(Stored data)
%%

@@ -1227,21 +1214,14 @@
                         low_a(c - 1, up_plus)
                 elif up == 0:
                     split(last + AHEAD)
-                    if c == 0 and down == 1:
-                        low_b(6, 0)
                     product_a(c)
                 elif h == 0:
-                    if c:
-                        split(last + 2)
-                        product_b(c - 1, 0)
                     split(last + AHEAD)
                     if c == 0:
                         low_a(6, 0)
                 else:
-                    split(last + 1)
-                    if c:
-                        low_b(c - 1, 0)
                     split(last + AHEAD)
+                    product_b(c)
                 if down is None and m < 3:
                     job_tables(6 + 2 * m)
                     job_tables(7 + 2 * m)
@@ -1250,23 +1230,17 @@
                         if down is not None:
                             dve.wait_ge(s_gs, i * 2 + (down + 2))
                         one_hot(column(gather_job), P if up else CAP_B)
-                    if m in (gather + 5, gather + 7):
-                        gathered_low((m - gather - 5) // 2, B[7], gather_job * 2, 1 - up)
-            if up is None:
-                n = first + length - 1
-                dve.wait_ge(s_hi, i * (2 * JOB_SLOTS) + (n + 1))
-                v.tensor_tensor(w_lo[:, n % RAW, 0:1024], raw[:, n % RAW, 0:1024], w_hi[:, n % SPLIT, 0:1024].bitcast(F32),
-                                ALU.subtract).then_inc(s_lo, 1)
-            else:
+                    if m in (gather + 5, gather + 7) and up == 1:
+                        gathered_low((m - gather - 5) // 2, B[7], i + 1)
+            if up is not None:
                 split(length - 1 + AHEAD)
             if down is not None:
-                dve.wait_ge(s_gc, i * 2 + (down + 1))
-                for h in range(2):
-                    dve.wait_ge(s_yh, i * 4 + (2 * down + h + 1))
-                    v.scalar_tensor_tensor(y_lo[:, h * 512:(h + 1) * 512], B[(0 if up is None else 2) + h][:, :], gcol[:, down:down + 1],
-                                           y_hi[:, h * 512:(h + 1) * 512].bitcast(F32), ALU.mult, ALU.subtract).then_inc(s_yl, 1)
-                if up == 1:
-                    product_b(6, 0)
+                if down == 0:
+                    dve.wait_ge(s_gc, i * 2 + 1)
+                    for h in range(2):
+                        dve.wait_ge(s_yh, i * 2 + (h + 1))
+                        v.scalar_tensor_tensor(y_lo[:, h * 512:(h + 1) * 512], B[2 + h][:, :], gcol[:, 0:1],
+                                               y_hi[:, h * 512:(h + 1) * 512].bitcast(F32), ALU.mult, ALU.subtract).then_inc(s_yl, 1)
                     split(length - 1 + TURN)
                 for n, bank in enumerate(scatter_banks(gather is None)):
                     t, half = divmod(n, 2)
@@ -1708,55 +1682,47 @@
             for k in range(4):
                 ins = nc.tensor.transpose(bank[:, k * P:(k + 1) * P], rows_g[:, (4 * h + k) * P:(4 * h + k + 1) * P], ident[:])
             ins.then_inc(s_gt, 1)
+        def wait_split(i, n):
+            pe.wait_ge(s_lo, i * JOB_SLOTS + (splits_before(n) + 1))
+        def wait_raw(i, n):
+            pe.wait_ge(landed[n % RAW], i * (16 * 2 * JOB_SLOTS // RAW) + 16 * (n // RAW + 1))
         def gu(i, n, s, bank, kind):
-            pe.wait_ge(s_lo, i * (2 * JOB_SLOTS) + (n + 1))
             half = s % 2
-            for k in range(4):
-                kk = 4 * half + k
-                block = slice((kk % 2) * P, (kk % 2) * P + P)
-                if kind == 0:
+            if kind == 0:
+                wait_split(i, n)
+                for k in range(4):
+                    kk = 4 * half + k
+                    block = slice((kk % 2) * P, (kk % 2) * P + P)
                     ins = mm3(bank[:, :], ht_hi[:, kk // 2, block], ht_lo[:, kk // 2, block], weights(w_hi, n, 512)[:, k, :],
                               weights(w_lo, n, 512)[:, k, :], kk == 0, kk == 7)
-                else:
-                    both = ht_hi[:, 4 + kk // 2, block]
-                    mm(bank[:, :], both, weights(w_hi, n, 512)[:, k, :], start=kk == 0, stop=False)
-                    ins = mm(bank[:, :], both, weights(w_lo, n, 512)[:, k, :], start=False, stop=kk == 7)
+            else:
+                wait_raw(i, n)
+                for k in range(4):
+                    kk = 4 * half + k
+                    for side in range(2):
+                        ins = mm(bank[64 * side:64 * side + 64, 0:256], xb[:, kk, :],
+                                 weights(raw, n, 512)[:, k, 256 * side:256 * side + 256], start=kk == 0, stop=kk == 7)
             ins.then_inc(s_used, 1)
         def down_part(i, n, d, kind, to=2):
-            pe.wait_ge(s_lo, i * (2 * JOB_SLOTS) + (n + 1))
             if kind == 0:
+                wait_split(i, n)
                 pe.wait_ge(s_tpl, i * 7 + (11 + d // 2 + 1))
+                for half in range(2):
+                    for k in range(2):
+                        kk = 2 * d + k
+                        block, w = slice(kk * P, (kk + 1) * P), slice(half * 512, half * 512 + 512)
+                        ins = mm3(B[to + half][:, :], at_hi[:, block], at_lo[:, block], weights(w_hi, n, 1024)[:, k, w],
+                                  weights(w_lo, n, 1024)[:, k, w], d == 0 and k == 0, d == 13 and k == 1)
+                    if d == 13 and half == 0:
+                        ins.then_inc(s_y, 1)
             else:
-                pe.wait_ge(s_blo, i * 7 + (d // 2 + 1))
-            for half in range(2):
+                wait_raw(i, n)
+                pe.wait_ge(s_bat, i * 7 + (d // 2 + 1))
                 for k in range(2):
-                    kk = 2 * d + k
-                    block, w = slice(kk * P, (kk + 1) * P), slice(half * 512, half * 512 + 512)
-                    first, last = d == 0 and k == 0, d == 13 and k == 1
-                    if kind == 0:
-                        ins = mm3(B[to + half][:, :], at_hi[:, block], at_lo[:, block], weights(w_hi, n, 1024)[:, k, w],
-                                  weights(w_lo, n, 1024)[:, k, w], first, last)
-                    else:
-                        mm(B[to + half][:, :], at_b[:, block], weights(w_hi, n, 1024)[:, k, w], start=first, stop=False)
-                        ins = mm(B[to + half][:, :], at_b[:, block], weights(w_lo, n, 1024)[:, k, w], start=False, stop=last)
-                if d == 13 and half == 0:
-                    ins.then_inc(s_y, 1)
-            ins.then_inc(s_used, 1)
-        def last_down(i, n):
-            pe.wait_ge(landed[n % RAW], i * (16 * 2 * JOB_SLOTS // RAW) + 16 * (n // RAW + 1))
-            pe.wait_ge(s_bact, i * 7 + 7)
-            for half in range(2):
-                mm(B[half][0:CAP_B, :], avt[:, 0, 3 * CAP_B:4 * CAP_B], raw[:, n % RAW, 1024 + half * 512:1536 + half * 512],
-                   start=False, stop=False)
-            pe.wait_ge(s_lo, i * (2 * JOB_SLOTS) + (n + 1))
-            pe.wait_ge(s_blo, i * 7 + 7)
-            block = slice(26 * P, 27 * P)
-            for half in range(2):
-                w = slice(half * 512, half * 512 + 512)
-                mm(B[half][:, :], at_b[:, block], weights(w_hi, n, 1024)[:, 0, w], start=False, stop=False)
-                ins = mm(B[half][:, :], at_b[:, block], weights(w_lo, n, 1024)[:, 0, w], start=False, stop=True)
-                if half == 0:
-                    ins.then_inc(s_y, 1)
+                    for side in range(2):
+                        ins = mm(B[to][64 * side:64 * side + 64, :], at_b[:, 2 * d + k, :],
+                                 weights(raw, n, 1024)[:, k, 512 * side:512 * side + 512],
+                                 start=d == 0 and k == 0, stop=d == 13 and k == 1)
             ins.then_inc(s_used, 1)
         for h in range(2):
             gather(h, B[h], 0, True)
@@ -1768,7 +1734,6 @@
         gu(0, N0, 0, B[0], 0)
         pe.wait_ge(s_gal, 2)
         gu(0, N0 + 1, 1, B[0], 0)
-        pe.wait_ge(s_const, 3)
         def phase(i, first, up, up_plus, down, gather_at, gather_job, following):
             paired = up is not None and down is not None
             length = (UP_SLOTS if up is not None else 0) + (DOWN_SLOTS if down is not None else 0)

%%
%%

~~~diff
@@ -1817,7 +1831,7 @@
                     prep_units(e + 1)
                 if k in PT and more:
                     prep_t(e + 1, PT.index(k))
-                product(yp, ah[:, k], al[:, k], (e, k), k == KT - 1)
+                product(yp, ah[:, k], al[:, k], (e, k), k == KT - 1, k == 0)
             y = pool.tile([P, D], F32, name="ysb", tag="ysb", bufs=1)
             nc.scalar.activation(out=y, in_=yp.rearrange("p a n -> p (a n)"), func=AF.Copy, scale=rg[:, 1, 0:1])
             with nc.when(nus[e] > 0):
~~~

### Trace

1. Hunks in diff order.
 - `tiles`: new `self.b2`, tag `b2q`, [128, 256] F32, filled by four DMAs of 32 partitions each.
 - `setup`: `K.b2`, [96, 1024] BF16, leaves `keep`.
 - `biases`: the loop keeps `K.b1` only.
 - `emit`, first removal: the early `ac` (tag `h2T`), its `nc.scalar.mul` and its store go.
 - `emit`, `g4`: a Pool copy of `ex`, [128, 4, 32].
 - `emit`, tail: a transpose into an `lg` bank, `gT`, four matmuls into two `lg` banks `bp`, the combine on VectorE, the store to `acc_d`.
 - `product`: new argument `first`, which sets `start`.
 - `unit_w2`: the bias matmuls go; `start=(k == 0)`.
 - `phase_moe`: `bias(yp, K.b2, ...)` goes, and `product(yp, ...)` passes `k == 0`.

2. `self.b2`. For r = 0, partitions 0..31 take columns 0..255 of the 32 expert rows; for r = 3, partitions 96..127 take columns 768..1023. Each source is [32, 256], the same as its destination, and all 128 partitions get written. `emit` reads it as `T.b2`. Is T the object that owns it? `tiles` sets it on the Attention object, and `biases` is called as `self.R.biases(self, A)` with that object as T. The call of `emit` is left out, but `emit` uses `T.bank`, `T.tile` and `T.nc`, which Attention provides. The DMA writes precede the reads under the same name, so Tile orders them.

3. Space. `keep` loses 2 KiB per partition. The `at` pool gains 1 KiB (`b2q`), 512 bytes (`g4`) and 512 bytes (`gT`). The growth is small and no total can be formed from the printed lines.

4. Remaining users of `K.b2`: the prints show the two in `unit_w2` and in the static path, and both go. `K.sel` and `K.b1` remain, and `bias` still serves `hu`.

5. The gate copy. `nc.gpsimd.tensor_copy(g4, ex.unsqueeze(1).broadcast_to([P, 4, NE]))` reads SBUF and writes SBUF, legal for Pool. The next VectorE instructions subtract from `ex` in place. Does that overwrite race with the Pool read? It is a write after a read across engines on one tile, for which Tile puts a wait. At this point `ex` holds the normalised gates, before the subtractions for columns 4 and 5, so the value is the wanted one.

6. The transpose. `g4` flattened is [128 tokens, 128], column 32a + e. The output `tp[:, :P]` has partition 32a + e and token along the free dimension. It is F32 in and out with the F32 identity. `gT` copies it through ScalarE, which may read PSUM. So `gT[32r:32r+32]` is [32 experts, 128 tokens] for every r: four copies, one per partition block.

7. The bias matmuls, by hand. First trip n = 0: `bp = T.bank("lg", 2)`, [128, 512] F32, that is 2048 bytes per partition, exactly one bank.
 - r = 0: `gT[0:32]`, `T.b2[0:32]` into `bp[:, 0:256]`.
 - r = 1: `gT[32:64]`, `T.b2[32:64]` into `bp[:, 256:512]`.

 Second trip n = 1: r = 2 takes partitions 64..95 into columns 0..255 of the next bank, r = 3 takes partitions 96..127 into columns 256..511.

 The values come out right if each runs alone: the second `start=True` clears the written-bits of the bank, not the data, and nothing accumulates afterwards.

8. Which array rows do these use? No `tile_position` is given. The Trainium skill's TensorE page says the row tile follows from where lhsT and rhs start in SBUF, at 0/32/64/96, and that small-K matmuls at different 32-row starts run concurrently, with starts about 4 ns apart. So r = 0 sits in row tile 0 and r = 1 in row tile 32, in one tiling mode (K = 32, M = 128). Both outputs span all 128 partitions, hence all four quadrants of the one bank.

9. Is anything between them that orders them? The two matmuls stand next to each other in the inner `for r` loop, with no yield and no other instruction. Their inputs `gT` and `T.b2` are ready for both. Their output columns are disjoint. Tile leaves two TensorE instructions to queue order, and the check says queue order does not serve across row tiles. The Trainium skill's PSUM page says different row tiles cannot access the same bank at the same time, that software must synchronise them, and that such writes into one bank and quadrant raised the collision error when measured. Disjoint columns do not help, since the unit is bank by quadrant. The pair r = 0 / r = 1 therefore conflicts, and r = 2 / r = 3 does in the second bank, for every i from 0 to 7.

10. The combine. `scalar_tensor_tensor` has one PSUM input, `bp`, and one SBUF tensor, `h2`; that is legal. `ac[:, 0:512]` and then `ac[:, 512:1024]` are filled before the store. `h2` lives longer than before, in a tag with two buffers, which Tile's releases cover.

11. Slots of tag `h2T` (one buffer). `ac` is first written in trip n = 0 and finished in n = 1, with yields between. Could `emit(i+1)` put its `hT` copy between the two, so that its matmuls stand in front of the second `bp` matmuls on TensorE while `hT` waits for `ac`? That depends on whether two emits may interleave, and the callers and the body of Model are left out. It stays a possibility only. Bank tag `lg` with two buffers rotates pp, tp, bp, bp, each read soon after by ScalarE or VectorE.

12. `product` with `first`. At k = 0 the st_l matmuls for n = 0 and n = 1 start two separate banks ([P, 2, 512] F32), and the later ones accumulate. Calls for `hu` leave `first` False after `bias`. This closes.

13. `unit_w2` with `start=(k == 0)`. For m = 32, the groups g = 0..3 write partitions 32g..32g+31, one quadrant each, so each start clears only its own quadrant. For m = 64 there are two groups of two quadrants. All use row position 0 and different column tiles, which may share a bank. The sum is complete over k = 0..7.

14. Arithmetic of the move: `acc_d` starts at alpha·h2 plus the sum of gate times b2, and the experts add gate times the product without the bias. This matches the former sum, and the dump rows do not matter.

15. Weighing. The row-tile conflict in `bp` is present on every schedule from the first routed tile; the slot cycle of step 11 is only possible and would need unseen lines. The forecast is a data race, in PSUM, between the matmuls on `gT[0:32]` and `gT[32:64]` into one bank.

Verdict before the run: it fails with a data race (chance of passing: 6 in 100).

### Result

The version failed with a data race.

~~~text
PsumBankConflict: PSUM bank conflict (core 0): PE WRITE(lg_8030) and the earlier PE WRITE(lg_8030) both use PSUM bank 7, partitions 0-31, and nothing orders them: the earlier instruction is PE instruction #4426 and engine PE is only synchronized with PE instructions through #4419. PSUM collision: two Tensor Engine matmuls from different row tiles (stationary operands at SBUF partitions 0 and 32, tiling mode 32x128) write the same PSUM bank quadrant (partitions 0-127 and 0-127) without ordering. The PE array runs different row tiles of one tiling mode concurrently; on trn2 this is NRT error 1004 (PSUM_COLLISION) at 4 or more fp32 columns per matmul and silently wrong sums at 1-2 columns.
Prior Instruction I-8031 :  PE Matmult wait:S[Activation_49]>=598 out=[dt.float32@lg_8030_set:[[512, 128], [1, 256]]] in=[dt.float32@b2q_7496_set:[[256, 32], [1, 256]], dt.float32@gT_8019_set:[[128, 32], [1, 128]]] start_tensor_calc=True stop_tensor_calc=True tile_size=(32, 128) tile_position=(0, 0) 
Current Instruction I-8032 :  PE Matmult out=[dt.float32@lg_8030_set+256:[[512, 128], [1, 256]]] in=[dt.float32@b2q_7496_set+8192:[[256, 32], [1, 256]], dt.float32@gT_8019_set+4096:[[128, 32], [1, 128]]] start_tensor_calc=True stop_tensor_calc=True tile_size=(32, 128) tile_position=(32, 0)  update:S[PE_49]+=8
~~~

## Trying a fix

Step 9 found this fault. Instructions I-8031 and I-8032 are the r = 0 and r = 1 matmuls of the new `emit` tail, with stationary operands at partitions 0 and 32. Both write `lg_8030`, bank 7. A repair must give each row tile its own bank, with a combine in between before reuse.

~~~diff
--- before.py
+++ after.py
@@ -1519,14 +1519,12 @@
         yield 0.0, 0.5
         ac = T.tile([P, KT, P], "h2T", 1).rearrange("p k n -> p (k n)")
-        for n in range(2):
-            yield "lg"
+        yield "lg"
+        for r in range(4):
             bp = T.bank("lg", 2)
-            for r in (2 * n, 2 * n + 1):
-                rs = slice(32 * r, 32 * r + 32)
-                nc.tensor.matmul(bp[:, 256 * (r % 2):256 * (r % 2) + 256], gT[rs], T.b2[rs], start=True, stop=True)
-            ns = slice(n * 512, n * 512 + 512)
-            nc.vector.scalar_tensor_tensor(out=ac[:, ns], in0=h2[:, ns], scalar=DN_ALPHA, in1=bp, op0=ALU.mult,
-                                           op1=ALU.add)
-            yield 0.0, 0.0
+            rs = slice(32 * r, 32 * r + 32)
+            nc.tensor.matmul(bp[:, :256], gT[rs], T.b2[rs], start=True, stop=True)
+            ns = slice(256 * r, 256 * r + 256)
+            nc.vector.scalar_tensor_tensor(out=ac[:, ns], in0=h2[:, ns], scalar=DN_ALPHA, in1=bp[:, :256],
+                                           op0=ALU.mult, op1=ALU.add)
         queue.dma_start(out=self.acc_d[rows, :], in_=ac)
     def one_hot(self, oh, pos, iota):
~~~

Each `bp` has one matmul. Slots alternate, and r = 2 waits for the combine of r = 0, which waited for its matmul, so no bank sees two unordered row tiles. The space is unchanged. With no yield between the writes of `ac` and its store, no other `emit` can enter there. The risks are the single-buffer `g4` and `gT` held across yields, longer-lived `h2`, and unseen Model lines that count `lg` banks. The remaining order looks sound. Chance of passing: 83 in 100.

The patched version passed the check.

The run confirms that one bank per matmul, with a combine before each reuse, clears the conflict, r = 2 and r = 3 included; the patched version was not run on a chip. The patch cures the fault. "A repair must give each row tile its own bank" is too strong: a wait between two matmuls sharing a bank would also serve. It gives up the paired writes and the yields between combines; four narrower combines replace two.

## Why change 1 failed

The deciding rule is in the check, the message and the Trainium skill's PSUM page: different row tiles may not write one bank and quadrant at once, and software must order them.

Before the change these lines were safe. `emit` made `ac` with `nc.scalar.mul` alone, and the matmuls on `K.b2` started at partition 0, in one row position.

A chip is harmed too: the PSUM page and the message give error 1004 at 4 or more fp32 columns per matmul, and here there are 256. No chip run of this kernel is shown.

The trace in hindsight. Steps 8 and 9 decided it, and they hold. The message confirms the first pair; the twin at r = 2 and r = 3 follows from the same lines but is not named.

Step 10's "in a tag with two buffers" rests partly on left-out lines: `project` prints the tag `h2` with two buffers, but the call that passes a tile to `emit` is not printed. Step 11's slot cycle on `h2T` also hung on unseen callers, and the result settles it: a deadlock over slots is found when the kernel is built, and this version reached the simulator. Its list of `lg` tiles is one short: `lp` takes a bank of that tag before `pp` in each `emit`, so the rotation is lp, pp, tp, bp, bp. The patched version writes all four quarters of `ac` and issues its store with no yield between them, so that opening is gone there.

%%

** Brief **
Show every line of the records above that contains the word "sets".

** Result for this exercise **
 - `product`: new argument `first`, which sets `start`.
2. `self.b2`. For r = 0, partitions 0..31 take columns 0..255 of the 32 expert rows; for r = 3, partitions 96..127 take columns 768..1023. Each source is [32, 256], the same as its destination, and all 128 partitions get written. `emit` reads it as `T.b2`. Is T the object that owns it? `tiles` sets it on the Attention object, and `biases` is called as `self.R.biases(self, A)` with that object as T. The call of `emit` is left out, but `emit` uses `T.bank`, `T.tile` and `T.nc`, which Attention provides. The DMA writes precede the reads under the same name, so Tile orders them.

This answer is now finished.